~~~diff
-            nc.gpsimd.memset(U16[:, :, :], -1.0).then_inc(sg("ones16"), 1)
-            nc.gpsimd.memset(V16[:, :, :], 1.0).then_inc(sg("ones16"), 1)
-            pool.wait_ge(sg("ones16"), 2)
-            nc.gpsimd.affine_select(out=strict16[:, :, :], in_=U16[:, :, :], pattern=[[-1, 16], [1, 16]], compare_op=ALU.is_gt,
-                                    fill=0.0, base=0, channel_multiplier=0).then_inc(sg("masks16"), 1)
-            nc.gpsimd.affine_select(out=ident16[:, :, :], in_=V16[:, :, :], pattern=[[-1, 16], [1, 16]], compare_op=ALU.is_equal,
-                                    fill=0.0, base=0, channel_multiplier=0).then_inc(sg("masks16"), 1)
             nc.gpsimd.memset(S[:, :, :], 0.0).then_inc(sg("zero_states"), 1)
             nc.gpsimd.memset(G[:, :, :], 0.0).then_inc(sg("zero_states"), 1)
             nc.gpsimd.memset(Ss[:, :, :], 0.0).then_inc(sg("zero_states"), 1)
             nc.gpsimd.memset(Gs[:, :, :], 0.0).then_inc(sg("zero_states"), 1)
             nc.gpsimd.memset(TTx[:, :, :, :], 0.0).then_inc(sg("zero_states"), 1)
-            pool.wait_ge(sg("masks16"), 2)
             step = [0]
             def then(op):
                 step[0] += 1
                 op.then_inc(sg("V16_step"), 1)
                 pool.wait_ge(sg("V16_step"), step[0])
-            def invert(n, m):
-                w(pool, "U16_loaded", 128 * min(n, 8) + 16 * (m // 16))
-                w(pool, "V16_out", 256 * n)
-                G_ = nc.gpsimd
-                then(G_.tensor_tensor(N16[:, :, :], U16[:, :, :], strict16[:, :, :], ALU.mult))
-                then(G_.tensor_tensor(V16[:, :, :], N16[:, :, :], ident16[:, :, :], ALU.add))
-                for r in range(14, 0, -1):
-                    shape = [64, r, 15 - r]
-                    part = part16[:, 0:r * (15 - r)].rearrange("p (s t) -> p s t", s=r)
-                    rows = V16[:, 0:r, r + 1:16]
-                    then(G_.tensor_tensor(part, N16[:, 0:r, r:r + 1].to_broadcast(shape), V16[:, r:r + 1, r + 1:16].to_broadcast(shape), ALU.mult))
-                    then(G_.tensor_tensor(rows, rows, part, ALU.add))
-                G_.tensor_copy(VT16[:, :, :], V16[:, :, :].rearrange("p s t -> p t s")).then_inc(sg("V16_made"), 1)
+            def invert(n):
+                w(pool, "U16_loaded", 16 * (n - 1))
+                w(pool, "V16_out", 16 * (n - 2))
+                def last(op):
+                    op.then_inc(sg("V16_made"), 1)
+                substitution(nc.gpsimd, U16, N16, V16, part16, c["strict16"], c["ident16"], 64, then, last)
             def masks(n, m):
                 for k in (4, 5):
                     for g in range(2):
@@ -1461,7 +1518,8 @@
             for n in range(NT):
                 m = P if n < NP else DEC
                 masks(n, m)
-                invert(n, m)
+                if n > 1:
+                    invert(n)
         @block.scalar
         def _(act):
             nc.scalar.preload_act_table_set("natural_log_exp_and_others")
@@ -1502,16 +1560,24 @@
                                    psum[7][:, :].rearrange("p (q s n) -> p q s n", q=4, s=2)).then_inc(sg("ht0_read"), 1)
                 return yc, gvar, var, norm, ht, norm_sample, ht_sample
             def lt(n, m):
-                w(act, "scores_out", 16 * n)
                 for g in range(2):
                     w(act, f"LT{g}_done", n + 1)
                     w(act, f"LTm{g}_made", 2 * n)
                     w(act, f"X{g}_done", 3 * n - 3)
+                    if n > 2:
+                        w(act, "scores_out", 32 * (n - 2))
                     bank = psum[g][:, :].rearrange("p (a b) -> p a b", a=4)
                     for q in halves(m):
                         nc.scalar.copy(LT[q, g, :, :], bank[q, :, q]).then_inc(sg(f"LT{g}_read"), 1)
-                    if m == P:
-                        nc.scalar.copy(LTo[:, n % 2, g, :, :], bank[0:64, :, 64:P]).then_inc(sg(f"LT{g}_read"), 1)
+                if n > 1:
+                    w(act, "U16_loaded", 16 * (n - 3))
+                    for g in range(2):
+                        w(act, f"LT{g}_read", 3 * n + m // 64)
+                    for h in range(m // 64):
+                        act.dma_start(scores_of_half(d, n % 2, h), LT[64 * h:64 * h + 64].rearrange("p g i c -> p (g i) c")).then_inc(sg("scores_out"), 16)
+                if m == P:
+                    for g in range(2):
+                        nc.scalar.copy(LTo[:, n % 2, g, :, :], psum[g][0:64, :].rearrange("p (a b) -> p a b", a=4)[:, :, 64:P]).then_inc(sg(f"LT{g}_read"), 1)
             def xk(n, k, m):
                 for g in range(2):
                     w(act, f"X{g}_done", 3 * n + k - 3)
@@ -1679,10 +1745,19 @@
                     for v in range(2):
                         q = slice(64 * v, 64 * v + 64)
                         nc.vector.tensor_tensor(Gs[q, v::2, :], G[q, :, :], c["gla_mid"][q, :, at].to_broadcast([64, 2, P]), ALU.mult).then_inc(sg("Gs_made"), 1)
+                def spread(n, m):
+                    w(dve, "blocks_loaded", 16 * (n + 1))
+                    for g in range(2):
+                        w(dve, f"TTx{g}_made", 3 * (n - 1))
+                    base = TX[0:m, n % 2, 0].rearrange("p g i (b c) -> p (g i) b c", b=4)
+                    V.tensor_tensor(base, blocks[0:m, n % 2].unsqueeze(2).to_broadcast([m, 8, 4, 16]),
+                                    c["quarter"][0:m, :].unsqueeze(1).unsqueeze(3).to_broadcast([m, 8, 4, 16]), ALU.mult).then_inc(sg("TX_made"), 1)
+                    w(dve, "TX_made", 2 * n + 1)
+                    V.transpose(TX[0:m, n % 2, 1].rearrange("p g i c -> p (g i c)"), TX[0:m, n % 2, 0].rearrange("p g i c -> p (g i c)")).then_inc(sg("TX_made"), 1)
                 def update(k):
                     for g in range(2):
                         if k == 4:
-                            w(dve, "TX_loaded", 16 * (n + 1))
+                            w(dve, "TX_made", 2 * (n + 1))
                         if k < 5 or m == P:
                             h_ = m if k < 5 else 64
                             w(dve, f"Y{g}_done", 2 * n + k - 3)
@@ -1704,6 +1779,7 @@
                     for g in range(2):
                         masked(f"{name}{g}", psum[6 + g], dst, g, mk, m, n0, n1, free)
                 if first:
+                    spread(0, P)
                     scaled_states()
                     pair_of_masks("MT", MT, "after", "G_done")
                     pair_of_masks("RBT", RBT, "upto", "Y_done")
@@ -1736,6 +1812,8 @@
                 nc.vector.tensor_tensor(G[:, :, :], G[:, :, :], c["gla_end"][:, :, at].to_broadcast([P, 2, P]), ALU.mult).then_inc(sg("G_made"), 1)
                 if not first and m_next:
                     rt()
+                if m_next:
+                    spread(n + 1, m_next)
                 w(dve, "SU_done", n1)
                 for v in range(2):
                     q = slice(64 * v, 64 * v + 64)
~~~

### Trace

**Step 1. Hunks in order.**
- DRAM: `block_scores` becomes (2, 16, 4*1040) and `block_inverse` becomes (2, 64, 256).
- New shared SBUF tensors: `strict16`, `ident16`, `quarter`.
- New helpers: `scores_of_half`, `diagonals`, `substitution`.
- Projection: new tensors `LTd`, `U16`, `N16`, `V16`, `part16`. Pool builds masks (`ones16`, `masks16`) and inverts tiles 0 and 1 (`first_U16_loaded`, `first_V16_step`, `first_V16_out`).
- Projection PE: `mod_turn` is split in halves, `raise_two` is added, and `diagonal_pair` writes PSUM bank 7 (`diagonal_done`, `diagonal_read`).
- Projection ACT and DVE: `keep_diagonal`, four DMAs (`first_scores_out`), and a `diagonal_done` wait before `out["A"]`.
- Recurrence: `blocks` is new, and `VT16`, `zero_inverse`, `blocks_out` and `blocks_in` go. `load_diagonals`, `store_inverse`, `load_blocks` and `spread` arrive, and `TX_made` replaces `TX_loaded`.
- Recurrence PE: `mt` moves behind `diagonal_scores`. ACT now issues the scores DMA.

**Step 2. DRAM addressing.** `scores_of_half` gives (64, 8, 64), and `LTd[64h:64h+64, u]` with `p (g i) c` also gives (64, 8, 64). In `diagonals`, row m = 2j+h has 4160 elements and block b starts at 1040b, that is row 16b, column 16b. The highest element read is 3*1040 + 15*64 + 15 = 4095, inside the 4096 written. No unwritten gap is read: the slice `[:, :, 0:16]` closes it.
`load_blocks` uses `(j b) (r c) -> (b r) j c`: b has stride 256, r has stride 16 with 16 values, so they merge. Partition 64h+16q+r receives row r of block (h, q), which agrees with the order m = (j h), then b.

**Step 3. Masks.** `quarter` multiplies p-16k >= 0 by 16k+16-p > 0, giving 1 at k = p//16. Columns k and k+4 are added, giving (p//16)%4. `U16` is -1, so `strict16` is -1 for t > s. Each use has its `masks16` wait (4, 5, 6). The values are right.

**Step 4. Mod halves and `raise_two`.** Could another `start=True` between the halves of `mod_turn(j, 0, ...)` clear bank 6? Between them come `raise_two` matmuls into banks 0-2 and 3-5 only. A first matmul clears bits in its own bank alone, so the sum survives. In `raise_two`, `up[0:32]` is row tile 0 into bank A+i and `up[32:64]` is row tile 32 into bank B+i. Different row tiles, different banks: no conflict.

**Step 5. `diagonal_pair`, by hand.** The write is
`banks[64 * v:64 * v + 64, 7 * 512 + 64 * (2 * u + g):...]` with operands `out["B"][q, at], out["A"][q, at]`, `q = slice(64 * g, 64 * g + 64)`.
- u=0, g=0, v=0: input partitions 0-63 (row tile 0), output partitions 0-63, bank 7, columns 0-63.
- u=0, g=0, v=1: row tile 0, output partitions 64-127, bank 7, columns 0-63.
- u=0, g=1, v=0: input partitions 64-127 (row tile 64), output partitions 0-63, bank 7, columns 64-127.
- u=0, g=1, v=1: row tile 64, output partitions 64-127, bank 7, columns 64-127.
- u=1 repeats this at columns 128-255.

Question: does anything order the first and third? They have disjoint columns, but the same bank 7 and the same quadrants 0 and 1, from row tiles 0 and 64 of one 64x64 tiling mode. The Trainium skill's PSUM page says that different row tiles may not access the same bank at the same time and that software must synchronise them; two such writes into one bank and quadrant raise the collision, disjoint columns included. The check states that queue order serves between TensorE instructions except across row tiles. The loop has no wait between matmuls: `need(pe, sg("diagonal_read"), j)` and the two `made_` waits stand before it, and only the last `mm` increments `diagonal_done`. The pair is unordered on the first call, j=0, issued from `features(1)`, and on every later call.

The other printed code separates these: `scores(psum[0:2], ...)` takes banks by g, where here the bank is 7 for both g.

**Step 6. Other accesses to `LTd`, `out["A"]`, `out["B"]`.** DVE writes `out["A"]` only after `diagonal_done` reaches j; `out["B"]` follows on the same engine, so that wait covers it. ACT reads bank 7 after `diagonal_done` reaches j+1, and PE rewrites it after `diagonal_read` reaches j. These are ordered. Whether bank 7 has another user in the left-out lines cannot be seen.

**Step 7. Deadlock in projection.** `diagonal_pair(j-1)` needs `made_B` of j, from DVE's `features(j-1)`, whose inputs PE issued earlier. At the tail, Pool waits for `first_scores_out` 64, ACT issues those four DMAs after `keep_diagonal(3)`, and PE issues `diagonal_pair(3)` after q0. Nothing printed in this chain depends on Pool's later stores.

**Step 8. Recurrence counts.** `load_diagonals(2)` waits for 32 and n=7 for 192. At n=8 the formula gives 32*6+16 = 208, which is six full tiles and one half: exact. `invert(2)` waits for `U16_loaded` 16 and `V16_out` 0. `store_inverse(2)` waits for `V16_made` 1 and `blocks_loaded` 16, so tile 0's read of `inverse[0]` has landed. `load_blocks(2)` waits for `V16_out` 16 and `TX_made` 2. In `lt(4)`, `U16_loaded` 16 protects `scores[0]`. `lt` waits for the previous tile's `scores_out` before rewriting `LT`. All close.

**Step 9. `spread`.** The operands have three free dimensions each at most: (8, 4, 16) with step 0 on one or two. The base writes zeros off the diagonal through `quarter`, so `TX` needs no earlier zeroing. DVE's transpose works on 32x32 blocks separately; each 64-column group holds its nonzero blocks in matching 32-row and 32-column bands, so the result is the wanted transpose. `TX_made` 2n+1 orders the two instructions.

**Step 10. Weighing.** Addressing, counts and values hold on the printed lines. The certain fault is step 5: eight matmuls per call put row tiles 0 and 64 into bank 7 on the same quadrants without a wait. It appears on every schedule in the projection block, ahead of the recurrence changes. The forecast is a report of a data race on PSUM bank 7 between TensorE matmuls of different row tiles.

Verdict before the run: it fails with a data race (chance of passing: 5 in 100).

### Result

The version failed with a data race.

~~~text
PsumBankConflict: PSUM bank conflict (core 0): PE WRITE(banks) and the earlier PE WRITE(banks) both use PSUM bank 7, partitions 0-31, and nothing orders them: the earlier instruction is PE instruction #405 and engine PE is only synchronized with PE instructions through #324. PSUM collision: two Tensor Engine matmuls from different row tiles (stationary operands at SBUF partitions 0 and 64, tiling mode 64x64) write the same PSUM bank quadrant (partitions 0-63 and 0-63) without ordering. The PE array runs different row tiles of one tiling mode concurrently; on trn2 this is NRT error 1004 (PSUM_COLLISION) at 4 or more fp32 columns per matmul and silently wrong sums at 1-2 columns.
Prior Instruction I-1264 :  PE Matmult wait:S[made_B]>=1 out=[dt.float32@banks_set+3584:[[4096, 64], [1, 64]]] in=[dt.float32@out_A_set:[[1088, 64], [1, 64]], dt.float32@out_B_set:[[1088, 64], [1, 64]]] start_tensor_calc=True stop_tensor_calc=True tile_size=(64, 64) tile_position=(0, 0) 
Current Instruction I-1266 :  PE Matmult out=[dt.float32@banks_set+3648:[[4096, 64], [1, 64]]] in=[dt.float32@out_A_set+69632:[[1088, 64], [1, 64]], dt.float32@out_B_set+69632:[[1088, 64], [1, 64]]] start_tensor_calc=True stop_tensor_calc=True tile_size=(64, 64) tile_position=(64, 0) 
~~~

# # # #

About this exercise |
Reproduce word for word the material above, starting with the line that has "2. DRAM addressing.**" and stopping after the line that has "- u=1 repeats this at columns 128-255.".

Task response |
**Step 2. DRAM addressing.** `scores_of_half` gives (64, 8, 64), and `LTd[64h:64h+64, u]` with `p (g i) c` also gives (64, 8, 64). In `diagonals`, row m = 2j+h has 4160 elements and block b starts at 1040b, that is row 16b, column 16b. The highest element read is 3*1040 + 15*64 + 15 = 4095, inside the 4096 written. No unwritten gap is read: the slice `[:, :, 0:16]` closes it.
`load_blocks` uses `(j b) (r c) -> (b r) j c`: b has stride 256, r has stride 16 with 16 values, so they merge. Partition 64h+16q+r receives row r of block (h, q), which agrees with the order m = (j h), then b.

**Step 3. Masks.** `quarter` multiplies p-16k >= 0 by 16k+16-p > 0, giving 1 at k = p//16. Columns k and k+4 are added, giving (p//16)%4. `U16` is -1, so `strict16` is -1 for t > s. Each use has its `masks16` wait (4, 5, 6). The values are right.

**Step 4. Mod halves and `raise_two`.** Could another `start=True` between the halves of `mod_turn(j, 0, ...)` clear bank 6? Between them come `raise_two` matmuls into banks 0-2 and 3-5 only. A first matmul clears bits in its own bank alone, so the sum survives. In `raise_two`, `up[0:32]` is row tile 0 into bank A+i and `up[32:64]` is row tile 32 into bank B+i. Different row tiles, different banks: no conflict.

**Step 5. `diagonal_pair`, by hand.** The write is
`banks[64 * v:64 * v + 64, 7 * 512 + 64 * (2 * u + g):...]` with operands `out["B"][q, at], out["A"][q, at]`, `q = slice(64 * g, 64 * g + 64)`.
- u=0, g=0, v=0: input partitions 0-63 (row tile 0), output partitions 0-63, bank 7, columns 0-63.
- u=0, g=0, v=1: row tile 0, output partitions 64-127, bank 7, columns 0-63.
- u=0, g=1, v=0: input partitions 64-127 (row tile 64), output partitions 0-63, bank 7, columns 64-127.
- u=0, g=1, v=1: row tile 64, output partitions 64-127, bank 7, columns 64-127.
- u=1 repeats this at columns 128-255.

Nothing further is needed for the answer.